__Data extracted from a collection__

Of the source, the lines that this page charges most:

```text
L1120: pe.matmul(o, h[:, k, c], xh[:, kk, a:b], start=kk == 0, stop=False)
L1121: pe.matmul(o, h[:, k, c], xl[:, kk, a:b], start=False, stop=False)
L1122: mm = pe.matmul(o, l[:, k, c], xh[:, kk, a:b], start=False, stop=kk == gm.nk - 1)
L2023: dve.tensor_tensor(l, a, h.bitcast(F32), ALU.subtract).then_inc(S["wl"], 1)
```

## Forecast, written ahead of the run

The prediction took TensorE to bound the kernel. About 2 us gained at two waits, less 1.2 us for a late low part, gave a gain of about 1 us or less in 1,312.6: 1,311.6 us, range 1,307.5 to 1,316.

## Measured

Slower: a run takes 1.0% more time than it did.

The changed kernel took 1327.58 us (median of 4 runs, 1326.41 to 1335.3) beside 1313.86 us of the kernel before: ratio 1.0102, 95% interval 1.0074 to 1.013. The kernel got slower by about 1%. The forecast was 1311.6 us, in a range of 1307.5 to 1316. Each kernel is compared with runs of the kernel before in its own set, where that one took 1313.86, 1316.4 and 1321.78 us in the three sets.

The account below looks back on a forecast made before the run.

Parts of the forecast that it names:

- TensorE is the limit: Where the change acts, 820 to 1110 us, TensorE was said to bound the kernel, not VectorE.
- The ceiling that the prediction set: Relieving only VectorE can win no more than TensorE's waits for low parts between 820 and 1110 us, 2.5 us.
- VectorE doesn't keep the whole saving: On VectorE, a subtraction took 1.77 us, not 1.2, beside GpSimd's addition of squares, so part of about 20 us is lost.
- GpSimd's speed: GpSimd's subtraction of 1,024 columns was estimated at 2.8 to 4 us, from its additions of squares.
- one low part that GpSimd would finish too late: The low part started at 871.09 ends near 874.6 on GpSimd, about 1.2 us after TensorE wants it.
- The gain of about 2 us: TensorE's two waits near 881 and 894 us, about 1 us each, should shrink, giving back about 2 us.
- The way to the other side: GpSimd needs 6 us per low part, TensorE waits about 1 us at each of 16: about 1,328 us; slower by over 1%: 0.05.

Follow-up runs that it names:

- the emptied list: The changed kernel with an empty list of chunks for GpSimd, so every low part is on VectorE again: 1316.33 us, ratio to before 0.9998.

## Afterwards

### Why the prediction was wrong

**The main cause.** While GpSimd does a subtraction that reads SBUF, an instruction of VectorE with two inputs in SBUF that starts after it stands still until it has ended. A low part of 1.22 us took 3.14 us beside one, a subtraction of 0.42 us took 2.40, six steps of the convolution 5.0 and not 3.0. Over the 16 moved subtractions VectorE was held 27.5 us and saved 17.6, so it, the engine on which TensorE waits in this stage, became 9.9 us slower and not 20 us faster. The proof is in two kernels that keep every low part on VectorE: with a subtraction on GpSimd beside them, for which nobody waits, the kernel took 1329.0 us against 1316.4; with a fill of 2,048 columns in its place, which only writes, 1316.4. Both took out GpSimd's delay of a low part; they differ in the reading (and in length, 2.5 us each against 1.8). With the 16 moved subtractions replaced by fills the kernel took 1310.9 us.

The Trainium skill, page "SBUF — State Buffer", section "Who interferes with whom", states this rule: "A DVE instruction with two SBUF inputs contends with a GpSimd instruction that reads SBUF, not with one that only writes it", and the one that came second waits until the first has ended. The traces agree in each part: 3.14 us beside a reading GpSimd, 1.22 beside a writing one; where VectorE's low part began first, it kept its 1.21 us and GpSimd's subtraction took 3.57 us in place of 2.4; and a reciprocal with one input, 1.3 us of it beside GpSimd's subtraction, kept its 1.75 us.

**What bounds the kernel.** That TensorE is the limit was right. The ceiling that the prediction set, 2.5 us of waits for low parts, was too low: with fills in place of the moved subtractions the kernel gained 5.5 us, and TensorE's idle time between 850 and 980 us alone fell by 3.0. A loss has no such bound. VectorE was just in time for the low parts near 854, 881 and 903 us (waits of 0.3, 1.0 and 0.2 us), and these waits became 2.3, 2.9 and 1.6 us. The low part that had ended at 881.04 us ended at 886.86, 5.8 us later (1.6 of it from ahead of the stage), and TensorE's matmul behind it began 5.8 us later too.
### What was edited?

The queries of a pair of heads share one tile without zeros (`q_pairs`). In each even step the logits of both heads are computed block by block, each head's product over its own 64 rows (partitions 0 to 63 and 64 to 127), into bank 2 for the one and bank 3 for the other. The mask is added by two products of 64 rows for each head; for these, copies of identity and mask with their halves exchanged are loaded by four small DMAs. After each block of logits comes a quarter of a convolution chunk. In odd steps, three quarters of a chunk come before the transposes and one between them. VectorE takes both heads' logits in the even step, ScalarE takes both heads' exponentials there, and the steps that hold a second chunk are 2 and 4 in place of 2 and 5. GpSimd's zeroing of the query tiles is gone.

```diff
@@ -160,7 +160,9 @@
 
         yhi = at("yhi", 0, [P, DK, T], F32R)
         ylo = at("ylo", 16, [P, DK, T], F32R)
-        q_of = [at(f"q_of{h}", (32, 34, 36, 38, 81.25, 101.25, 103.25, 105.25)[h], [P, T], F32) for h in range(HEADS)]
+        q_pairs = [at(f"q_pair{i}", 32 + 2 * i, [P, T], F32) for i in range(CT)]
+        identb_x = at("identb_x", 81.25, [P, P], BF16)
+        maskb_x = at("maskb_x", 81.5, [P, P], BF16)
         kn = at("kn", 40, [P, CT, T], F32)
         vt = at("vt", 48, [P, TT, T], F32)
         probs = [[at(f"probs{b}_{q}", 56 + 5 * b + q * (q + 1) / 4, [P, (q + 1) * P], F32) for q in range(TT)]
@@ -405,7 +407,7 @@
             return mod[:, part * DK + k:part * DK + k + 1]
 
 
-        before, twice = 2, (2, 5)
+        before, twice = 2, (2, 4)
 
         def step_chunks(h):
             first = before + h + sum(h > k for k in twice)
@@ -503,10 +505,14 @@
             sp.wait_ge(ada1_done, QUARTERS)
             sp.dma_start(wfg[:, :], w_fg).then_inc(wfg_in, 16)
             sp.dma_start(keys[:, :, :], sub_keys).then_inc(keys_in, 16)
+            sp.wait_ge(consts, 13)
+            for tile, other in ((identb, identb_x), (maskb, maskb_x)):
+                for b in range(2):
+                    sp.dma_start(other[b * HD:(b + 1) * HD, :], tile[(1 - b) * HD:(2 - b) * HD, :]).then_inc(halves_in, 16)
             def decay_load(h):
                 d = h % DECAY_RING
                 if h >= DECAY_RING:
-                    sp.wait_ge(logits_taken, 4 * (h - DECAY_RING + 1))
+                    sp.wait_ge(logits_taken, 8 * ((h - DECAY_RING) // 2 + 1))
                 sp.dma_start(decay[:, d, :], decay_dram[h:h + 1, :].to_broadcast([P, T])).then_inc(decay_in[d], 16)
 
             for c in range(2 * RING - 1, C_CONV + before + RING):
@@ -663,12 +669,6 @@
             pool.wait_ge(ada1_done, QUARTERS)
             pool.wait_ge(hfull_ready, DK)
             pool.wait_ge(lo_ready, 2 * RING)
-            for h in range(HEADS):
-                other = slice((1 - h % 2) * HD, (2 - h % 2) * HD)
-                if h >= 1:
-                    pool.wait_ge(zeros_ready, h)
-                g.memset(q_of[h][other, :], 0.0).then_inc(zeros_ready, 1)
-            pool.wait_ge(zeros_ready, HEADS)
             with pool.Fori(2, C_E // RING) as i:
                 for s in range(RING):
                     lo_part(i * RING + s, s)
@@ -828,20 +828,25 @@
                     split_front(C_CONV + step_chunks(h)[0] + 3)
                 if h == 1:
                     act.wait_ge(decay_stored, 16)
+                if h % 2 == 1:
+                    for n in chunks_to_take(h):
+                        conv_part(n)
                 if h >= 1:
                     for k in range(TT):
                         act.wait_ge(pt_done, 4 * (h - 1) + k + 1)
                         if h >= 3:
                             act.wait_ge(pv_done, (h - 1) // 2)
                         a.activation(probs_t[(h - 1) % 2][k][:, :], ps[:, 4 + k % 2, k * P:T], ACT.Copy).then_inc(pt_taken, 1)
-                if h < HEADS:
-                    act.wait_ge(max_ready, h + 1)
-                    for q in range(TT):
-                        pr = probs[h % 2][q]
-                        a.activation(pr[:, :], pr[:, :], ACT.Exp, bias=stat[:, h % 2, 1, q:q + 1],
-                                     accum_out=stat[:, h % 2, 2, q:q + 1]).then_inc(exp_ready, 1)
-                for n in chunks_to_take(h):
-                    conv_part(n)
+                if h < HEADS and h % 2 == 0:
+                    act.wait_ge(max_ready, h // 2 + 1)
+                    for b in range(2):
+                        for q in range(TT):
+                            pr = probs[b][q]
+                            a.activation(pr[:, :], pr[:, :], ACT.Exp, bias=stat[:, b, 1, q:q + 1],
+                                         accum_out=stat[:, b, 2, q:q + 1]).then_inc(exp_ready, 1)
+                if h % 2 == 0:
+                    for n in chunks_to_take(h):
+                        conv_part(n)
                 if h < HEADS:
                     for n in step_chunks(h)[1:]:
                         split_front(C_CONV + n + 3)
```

__What the exercise asks__
In the entries above, the lines between the one holding "- the emptied" and the one holding "The Trainium skill, page", inclusive, are to be printed exactly as written, and those alone.

__Task output__
- the emptied list: The changed kernel with an empty list of chunks for GpSimd, so every low part is on VectorE again: 1316.33 us, ratio to before 0.9998.

## Afterwards

### Why the prediction was wrong

**The main cause.** While GpSimd does a subtraction that reads SBUF, an instruction of VectorE with two inputs in SBUF that starts after it stands still until it has ended. A low part of 1.22 us took 3.14 us beside one, a subtraction of 0.42 us took 2.40, six steps of the convolution 5.0 and not 3.0. Over the 16 moved subtractions VectorE was held 27.5 us and saved 17.6, so it, the engine on which TensorE waits in this stage, became 9.9 us slower and not 20 us faster. The proof is in two kernels that keep every low part on VectorE: with a subtraction on GpSimd beside them, for which nobody waits, the kernel took 1329.0 us against 1316.4; with a fill of 2,048 columns in its place, which only writes, 1316.4. Both took out GpSimd's delay of a low part; they differ in the reading (and in length, 2.5 us each against 1.8). With the 16 moved subtractions replaced by fills the kernel took 1310.9 us.

The Trainium skill, page "SBUF — State Buffer", section "Who interferes with whom", states this rule: "A DVE instruction with two SBUF inputs contends with a GpSimd instruction that reads SBUF, not with one that only writes it", and the one that came second waits until the first has ended. The traces agree in each part: 3.14 us beside a reading GpSimd, 1.22 beside a writing one; where VectorE's low part began first, it kept its 1.21 us and GpSimd's subtraction took 3.57 us in place of 2.4; and a reciprocal with one input, 1.3 us of it beside GpSimd's subtraction, kept its 1.75 us.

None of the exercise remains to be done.